SUPPLIED MATERIAL ->
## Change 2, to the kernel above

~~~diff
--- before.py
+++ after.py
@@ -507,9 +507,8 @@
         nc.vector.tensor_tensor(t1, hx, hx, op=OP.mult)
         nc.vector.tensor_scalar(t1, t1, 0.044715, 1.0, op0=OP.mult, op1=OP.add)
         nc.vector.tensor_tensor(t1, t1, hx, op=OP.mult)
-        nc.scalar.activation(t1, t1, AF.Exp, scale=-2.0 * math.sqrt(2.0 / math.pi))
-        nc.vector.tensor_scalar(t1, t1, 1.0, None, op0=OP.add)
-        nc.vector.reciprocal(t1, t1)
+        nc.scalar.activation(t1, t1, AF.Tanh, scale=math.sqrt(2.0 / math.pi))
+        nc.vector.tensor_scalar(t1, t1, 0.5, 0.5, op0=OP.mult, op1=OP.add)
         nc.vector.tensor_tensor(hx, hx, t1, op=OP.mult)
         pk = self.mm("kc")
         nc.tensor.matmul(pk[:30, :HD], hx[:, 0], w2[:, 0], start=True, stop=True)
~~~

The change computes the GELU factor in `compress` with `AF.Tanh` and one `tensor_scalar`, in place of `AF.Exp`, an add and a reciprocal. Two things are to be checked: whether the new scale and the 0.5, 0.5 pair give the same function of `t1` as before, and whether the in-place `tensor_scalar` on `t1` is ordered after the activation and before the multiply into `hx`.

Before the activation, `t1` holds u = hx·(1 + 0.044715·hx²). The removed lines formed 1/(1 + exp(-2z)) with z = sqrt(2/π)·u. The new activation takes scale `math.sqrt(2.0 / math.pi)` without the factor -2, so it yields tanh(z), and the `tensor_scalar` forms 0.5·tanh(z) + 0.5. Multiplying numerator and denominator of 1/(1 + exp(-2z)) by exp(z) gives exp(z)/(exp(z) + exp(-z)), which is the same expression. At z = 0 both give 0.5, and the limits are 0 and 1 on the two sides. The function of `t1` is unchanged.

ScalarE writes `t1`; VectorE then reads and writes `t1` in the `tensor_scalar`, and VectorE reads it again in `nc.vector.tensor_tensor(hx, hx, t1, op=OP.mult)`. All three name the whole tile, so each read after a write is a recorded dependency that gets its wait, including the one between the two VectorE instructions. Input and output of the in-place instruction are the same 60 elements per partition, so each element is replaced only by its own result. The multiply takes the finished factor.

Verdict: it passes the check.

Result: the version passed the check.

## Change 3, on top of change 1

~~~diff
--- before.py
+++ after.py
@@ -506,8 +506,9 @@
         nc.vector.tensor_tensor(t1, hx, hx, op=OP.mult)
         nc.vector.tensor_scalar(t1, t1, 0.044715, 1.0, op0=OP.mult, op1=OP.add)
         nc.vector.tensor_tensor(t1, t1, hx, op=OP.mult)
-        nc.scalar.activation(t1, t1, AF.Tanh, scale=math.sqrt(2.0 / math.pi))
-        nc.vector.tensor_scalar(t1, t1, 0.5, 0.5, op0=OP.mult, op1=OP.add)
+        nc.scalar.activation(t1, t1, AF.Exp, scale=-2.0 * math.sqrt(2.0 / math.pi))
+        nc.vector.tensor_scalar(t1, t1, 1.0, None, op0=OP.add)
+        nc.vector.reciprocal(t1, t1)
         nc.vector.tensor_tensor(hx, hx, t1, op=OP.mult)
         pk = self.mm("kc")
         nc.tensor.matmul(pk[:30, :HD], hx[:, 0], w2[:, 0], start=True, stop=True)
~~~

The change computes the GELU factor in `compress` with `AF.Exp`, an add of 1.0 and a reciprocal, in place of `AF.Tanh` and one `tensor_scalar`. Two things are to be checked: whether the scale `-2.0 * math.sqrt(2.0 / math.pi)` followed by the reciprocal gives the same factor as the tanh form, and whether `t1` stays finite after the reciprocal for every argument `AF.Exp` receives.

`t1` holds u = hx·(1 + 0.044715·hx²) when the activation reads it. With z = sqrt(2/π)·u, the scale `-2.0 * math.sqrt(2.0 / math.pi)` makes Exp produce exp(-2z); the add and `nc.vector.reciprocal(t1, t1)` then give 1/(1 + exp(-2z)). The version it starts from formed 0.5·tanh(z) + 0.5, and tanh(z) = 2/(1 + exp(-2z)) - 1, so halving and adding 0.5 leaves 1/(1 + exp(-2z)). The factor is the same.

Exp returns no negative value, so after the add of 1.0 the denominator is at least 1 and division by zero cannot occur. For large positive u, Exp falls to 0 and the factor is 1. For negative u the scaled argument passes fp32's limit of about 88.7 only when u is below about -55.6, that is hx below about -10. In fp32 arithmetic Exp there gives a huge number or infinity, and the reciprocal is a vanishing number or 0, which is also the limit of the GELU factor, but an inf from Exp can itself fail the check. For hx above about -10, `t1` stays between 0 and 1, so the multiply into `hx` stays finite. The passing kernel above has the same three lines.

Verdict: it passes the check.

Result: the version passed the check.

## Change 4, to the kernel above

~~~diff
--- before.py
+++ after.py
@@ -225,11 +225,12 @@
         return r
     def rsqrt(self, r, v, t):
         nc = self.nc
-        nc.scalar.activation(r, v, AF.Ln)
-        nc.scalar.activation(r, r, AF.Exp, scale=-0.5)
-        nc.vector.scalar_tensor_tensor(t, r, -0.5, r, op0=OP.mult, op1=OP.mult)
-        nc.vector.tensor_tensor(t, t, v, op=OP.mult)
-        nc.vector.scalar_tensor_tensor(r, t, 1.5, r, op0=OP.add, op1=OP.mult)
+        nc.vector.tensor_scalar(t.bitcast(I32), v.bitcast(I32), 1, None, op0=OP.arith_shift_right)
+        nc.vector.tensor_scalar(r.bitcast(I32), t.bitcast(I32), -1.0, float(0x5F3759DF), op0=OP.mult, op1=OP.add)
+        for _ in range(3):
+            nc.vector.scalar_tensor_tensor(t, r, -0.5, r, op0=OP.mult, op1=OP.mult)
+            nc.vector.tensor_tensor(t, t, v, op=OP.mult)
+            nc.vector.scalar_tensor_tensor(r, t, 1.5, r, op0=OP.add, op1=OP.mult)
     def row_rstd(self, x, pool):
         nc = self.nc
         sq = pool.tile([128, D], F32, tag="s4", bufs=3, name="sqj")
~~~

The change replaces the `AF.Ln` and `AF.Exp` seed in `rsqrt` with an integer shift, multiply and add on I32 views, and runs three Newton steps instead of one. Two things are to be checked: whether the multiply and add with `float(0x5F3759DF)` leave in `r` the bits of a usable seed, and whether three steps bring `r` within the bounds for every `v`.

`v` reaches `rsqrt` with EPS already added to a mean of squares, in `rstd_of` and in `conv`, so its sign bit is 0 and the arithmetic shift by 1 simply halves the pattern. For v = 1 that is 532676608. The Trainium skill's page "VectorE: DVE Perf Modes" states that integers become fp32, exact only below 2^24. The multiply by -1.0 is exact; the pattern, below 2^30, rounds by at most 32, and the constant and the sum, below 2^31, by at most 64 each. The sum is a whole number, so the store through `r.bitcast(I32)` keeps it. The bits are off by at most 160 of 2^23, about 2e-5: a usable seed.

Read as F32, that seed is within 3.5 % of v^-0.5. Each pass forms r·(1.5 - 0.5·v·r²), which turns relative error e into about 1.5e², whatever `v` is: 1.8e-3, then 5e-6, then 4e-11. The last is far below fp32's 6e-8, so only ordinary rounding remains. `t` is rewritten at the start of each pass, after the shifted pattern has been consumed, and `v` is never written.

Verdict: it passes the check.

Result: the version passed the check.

WORK ITEM -> The full listing above needs to be output exactly.

RESPONSE TO THE EXERCISE ->
## Change 2, to the kernel above

~~~diff
--- before.py
+++ after.py
@@ -507,9 +507,8 @@
         nc.vector.tensor_tensor(t1, hx, hx, op=OP.mult)
         nc.vector.tensor_scalar(t1, t1, 0.044715, 1.0, op0=OP.mult, op1=OP.add)
         nc.vector.tensor_tensor(t1, t1, hx, op=OP.mult)
-        nc.scalar.activation(t1, t1, AF.Exp, scale=-2.0 * math.sqrt(2.0 / math.pi))
-        nc.vector.tensor_scalar(t1, t1, 1.0, None, op0=OP.add)
-        nc.vector.reciprocal(t1, t1)
+        nc.scalar.activation(t1, t1, AF.Tanh, scale=math.sqrt(2.0 / math.pi))
+        nc.vector.tensor_scalar(t1, t1, 0.5, 0.5, op0=OP.mult, op1=OP.add)
         nc.vector.tensor_tensor(hx, hx, t1, op=OP.mult)
         pk = self.mm("kc")
         nc.tensor.matmul(pk[:30, :HD], hx[:, 0], w2[:, 0], start=True, stop=True)
~~~

The change computes the GELU factor in `compress` with `AF.Tanh` and one `tensor_scalar`, in place of `AF.Exp`, an add and a reciprocal. Two things are to be checked: whether the new scale and the 0.5, 0.5 pair give the same function of `t1` as before, and whether the in-place `tensor_scalar` on `t1` is ordered after the activation and before the multiply into `hx`.

Before the activation, `t1` holds u = hx·(1 + 0.044715·hx²). The removed lines formed 1/(1 + exp(-2z)) with z = sqrt(2/π)·u. The new activation takes scale `math.sqrt(2.0 / math.pi)` without the factor -2, so it yields tanh(z), and the `tensor_scalar` forms 0.5·tanh(z) + 0.5. Multiplying numerator and denominator of 1/(1 + exp(-2z)) by exp(z) gives exp(z)/(exp(z) + exp(-z)), which is the same expression. At z = 0 both give 0.5, and the limits are 0 and 1 on the two sides. The function of `t1` is unchanged.

ScalarE writes `t1`; VectorE then reads and writes `t1` in the `tensor_scalar`, and VectorE reads it again in `nc.vector.tensor_tensor(hx, hx, t1, op=OP.mult)`. All three name the whole tile, so each read after a write is a recorded dependency that gets its wait, including the one between the two VectorE instructions. Input and output of the in-place instruction are the same 60 elements per partition, so each element is replaced only by its own result. The multiply takes the finished factor.

Verdict: it passes the check.

Result: the version passed the check.

## Change 3, on top of change 1

~~~diff
--- before.py
+++ after.py
@@ -506,8 +506,9 @@
         nc.vector.tensor_tensor(t1, hx, hx, op=OP.mult)
         nc.vector.tensor_scalar(t1, t1, 0.044715, 1.0, op0=OP.mult, op1=OP.add)
         nc.vector.tensor_tensor(t1, t1, hx, op=OP.mult)
-        nc.scalar.activation(t1, t1, AF.Tanh, scale=math.sqrt(2.0 / math.pi))
-        nc.vector.tensor_scalar(t1, t1, 0.5, 0.5, op0=OP.mult, op1=OP.add)
+        nc.scalar.activation(t1, t1, AF.Exp, scale=-2.0 * math.sqrt(2.0 / math.pi))
+        nc.vector.tensor_scalar(t1, t1, 1.0, None, op0=OP.add)
+        nc.vector.reciprocal(t1, t1)
         nc.vector.tensor_tensor(hx, hx, t1, op=OP.mult)
         pk = self.mm("kc")
         nc.tensor.matmul(pk[:30, :HD], hx[:, 0], w2[:, 0], start=True, stop=True)
~~~

The change computes the GELU factor in `compress` with `AF.Exp`, an add of 1.0 and a reciprocal, in place of `AF.Tanh` and one `tensor_scalar`. Two things are to be checked: whether the scale `-2.0 * math.sqrt(2.0 / math.pi)` followed by the reciprocal gives the same factor as the tanh form, and whether `t1` stays finite after the reciprocal for every argument `AF.Exp` receives.

`t1` holds u = hx·(1 + 0.044715·hx²) when the activation reads it. With z = sqrt(2/π)·u, the scale `-2.0 * math.sqrt(2.0 / math.pi)` makes Exp produce exp(-2z); the add and `nc.vector.reciprocal(t1, t1)` then give 1/(1 + exp(-2z)). The version it starts from formed 0.5·tanh(z) + 0.5, and tanh(z) = 2/(1 + exp(-2z)) - 1, so halving and adding 0.5 leaves 1/(1 + exp(-2z)). The factor is the same.

Exp returns no negative value, so after the add of 1.0 the denominator is at least 1 and division by zero cannot occur. For large positive u, Exp falls to 0 and the factor is 1. For negative u the scaled argument passes fp32's limit of about 88.7 only when u is below about -55.6, that is hx below about -10. In fp32 arithmetic Exp there gives a huge number or infinity, and the reciprocal is a vanishing number or 0, which is also the limit of the GELU factor, but an inf from Exp can itself fail the check. For hx above about -10, `t1` stays between 0 and 1, so the multiply into `hx` stays finite. The passing kernel above has the same three lines.

Verdict: it passes the check.

Result: the version passed the check.

## Change 4, to the kernel above

~~~diff
--- before.py
+++ after.py
@@ -225,11 +225,12 @@
         return r
     def rsqrt(self, r, v, t):
         nc = self.nc
-        nc.scalar.activation(r, v, AF.Ln)
-        nc.scalar.activation(r, r, AF.Exp, scale=-0.5)
-        nc.vector.scalar_tensor_tensor(t, r, -0.5, r, op0=OP.mult, op1=OP.mult)
-        nc.vector.tensor_tensor(t, t, v, op=OP.mult)
-        nc.vector.scalar_tensor_tensor(r, t, 1.5, r, op0=OP.add, op1=OP.mult)
+        nc.vector.tensor_scalar(t.bitcast(I32), v.bitcast(I32), 1, None, op0=OP.arith_shift_right)
+        nc.vector.tensor_scalar(r.bitcast(I32), t.bitcast(I32), -1.0, float(0x5F3759DF), op0=OP.mult, op1=OP.add)
+        for _ in range(3):
+            nc.vector.scalar_tensor_tensor(t, r, -0.5, r, op0=OP.mult, op1=OP.mult)
+            nc.vector.tensor_tensor(t, t, v, op=OP.mult)
+            nc.vector.scalar_tensor_tensor(r, t, 1.5, r, op0=OP.add, op1=OP.mult)
     def row_rstd(self, x, pool):
         nc = self.nc
         sq = pool.tile([128, D], F32, tag="s4", bufs=3, name="sqj")
~~~

The change replaces the `AF.Ln` and `AF.Exp` seed in `rsqrt` with an integer shift, multiply and add on I32 views, and runs three Newton steps instead of one. Two things are to be checked: whether the multiply and add with `float(0x5F3759DF)` leave in `r` the bits of a usable seed, and whether three steps bring `r` within the bounds for every `v`.

`v` reaches `rsqrt` with EPS already added to a mean of squares, in `rstd_of` and in `conv`, so its sign bit is 0 and the arithmetic shift by 1 simply halves the pattern. For v = 1 that is 532676608. The Trainium skill's page "VectorE: DVE Perf Modes" states that integers become fp32, exact only below 2^24. The multiply by -1.0 is exact; the pattern, below 2^30, rounds by at most 32, and the constant and the sum, below 2^31, by at most 64 each. The sum is a whole number, so the store through `r.bitcast(I32)` keeps it. The bits are off by at most 160 of 2^23, about 2e-5: a usable seed.

Read as F32, that seed is within 3.5 % of v^-0.5. Each pass forms r·(1.5 - 0.5·v·r²), which turns relative error e into about 1.5e², whatever `v` is: 1.8e-3, then 5e-6, then 4e-11. The last is far below fp32's 6e-8, so only ordinary rounding remains. `t` is rewritten at the start of each pass, after the shifted pattern has been consumed, and `v` is never written.

Verdict: it passes the check.

Result: the version passed the check.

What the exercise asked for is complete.